-- Record excerpts follows --
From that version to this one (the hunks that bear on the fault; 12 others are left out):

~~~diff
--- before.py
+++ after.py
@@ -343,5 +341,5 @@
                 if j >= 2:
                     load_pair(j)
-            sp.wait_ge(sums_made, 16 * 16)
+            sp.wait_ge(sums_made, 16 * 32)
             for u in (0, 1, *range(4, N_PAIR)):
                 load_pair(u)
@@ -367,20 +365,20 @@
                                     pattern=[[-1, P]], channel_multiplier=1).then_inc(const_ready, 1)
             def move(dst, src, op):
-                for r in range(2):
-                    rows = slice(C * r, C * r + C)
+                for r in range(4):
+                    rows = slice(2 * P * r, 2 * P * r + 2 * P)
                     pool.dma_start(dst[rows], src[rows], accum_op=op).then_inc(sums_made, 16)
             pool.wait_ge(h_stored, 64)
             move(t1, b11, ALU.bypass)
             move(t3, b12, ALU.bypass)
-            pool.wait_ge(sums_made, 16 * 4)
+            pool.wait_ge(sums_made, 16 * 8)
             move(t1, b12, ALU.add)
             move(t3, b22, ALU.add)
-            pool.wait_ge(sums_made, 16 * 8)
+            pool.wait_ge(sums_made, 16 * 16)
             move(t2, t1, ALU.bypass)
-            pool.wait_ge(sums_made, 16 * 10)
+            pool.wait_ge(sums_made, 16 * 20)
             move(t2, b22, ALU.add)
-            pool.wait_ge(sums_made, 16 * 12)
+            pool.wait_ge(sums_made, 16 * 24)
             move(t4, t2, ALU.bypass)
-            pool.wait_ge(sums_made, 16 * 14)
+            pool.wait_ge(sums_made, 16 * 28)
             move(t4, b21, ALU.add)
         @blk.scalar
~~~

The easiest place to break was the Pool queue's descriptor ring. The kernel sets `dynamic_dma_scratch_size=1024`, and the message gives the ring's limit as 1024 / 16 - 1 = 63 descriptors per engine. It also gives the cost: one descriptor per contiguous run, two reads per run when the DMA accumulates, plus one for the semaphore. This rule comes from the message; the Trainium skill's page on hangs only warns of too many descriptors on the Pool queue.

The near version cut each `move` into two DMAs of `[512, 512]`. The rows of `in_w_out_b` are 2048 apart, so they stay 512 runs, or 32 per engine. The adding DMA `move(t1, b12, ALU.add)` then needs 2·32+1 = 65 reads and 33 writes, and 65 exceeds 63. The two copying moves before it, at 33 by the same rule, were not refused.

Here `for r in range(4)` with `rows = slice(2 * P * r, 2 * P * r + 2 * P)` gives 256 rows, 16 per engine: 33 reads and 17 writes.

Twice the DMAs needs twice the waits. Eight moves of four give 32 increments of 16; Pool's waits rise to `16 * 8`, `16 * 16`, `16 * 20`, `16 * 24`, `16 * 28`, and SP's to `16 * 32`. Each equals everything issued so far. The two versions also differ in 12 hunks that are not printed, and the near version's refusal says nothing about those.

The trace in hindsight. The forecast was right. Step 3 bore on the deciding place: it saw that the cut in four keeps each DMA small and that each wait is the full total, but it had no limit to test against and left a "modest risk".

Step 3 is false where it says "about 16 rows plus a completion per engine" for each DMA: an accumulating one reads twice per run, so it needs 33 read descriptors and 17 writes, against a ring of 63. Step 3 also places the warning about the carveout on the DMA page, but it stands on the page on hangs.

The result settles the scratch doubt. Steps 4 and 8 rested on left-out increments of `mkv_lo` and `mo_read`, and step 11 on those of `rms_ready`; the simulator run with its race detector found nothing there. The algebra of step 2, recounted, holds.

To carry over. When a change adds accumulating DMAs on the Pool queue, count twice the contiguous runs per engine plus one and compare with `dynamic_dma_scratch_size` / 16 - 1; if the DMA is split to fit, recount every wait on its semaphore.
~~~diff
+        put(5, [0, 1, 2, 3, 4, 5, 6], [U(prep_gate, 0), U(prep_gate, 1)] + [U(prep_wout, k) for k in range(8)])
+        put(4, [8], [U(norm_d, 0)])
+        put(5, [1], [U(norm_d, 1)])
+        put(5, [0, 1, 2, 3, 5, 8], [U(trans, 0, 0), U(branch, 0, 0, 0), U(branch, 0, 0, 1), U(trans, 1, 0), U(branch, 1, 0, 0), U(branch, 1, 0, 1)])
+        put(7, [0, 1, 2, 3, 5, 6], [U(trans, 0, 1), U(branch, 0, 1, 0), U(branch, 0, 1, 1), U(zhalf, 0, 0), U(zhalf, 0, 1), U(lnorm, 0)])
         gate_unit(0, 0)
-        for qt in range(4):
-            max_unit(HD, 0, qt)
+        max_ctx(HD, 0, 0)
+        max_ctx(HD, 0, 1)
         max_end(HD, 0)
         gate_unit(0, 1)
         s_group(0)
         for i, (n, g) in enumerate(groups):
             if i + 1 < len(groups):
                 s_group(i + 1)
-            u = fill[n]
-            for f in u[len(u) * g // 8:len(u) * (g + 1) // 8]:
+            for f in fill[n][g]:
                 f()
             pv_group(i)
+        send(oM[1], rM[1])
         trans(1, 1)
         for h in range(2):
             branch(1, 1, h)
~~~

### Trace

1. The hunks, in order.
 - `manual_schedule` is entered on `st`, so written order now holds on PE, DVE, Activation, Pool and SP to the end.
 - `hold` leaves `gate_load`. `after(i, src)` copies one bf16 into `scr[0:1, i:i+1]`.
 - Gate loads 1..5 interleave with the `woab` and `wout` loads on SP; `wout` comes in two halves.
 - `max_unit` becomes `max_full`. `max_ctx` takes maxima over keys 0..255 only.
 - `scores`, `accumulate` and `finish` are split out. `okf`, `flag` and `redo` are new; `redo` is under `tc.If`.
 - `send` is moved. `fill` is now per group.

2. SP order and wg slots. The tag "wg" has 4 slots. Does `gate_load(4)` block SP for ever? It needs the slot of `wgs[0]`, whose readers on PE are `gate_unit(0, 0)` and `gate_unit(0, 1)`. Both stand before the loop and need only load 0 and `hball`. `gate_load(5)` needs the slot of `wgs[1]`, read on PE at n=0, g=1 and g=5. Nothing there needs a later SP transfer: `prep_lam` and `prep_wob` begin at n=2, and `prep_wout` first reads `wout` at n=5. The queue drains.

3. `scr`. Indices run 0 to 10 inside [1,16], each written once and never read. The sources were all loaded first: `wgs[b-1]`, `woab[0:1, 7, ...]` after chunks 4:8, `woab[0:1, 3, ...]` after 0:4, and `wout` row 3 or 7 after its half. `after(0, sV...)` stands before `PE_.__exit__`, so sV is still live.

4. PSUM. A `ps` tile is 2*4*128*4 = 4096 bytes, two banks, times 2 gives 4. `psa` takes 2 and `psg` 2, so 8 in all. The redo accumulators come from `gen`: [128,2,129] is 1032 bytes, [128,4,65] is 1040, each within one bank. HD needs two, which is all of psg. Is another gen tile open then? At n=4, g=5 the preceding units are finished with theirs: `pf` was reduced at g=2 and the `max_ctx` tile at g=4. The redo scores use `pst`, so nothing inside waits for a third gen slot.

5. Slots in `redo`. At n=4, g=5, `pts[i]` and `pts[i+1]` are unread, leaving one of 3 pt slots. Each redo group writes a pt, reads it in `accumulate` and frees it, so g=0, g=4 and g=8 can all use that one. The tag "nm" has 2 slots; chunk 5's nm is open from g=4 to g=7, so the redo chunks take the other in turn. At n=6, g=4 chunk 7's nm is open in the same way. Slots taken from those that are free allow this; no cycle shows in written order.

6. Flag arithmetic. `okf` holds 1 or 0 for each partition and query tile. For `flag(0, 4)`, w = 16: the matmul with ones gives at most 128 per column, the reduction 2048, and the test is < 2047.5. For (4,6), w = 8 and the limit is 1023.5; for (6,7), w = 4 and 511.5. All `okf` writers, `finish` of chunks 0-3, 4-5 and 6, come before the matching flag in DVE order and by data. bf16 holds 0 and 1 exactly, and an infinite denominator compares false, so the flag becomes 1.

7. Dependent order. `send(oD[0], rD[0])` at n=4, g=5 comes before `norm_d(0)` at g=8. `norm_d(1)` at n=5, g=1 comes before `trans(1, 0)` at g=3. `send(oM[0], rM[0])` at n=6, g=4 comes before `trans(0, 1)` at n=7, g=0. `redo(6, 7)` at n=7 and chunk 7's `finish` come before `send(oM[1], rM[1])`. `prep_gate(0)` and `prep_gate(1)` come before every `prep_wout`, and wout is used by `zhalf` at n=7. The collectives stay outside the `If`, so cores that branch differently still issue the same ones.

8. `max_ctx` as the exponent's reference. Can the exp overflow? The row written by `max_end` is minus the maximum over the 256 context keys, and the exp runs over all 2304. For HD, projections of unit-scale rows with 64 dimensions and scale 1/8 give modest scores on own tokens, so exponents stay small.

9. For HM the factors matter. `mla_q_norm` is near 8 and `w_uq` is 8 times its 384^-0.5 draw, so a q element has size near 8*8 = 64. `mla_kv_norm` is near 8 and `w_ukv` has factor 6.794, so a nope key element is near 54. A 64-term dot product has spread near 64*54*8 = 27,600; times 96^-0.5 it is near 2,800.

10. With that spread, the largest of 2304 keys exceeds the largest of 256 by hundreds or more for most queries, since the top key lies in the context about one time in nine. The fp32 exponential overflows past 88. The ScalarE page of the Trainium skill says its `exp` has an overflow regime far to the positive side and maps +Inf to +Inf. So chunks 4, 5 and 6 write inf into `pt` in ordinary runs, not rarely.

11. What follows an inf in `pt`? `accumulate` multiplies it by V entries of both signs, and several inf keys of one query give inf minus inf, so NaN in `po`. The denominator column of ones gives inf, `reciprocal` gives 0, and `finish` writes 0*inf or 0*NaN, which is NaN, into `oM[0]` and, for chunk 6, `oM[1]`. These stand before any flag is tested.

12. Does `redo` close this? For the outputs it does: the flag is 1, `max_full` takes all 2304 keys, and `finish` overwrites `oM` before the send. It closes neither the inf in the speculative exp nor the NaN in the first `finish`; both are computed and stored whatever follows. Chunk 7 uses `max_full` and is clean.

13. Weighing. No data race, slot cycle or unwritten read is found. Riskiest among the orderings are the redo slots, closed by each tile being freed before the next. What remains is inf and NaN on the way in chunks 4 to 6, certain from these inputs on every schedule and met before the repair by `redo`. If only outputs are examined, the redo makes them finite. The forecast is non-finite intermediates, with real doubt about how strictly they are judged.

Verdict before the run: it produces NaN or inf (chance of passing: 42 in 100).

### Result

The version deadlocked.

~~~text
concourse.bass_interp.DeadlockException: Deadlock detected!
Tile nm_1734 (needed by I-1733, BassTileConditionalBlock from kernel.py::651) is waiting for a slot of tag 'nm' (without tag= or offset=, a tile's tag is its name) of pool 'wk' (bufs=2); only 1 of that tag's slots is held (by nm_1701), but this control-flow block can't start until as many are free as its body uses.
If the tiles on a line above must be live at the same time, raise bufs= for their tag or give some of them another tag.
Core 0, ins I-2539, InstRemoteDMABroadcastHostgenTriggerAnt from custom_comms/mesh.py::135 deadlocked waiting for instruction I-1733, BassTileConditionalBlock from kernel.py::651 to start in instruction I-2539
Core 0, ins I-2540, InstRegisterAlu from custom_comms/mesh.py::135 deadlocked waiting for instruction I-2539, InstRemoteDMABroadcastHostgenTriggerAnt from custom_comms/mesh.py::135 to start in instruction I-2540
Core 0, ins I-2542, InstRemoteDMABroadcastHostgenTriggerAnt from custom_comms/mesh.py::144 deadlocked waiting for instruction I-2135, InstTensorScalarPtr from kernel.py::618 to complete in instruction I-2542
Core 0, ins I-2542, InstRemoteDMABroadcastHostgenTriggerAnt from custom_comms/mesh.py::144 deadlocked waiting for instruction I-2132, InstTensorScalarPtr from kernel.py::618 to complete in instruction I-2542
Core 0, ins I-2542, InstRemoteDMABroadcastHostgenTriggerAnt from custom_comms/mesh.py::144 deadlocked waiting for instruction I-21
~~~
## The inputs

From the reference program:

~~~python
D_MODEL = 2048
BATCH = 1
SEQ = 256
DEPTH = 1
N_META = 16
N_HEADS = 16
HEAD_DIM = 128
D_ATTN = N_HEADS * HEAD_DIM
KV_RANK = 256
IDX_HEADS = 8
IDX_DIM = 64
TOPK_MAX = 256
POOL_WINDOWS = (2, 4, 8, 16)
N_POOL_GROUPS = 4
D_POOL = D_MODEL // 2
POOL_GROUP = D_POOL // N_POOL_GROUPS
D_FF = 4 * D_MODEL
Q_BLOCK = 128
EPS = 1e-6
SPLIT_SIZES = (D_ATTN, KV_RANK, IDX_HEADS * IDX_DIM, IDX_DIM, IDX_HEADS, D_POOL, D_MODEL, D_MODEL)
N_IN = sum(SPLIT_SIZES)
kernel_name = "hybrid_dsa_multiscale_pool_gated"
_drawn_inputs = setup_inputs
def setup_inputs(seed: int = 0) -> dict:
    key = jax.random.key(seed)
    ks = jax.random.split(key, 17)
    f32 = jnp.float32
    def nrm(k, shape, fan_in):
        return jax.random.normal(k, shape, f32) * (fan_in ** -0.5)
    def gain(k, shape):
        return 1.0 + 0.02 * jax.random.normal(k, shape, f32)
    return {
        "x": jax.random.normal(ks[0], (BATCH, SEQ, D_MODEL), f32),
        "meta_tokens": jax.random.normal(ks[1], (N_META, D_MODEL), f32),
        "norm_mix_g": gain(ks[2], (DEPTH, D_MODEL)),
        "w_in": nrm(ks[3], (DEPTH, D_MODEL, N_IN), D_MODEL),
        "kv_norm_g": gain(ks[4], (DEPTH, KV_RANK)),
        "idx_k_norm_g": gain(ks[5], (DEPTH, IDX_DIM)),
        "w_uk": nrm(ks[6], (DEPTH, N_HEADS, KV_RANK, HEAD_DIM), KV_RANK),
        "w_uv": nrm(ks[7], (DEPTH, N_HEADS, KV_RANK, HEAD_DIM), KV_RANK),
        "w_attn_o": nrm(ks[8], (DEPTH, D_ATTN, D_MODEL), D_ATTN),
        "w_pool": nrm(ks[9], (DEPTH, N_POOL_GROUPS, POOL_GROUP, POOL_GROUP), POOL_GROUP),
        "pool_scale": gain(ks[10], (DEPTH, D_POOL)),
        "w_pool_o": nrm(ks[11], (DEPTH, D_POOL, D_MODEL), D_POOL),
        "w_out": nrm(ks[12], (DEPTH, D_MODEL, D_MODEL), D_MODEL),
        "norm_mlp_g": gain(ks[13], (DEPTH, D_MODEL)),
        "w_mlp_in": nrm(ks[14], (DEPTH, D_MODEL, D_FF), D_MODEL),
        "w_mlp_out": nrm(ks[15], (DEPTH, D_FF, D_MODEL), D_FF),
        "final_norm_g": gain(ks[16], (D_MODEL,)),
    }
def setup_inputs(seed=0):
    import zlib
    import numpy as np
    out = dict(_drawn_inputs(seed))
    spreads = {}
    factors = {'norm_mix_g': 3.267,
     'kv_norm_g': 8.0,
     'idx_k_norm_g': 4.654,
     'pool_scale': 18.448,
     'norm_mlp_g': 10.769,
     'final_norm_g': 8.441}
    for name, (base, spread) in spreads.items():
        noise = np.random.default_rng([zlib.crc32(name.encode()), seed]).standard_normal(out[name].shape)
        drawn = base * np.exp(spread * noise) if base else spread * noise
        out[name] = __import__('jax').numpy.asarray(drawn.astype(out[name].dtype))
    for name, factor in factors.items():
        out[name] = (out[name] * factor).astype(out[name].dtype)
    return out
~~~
-- Record excerpts concluded --
- **Problem details**
Where a line in the entries holds the word "ones", copy that line.

- **Finished task**
6. Flag arithmetic. `okf` holds 1 or 0 for each partition and query tile. For `flag(0, 4)`, w = 16: the matmul with ones gives at most 128 per column, the reduction 2048, and the test is < 2047.5. For (4,6), w = 8 and the limit is 1023.5; for (6,7), w = 4 and 511.5. All `okf` writers, `finish` of chunks 0-3, 4-5 and 6, come before the matching flag in DVE order and by data. bf16 holds 0 and 1 exactly, and an infinite denominator compares false, so the flag becomes 1.
7. Dependent order. `send(oD[0], rD[0])` at n=4, g=5 comes before `norm_d(0)` at g=8. `norm_d(1)` at n=5, g=1 comes before `trans(1, 0)` at g=3. `send(oM[0], rM[0])` at n=6, g=4 comes before `trans(0, 1)` at n=7, g=0. `redo(6, 7)` at n=7 and chunk 7's `finish` come before `send(oM[1], rM[1])`. `prep_gate(0)` and `prep_gate(1)` come before every `prep_wout`, and wout is used by `zhalf` at n=7. The collectives stay outside the `If`, so cores that branch differently still issue the same ones.
11. What follows an inf in `pt`? `accumulate` multiplies it by V entries of both signs, and several inf keys of one query give inf minus inf, so NaN in `po`. The denominator column of ones gives inf, `reciprocal` gives 0, and `finish` writes 0*inf or 0*NaN, which is NaN, into `oM[0]` and, for chunk 6, `oM[1]`. These stand before any flag is tested.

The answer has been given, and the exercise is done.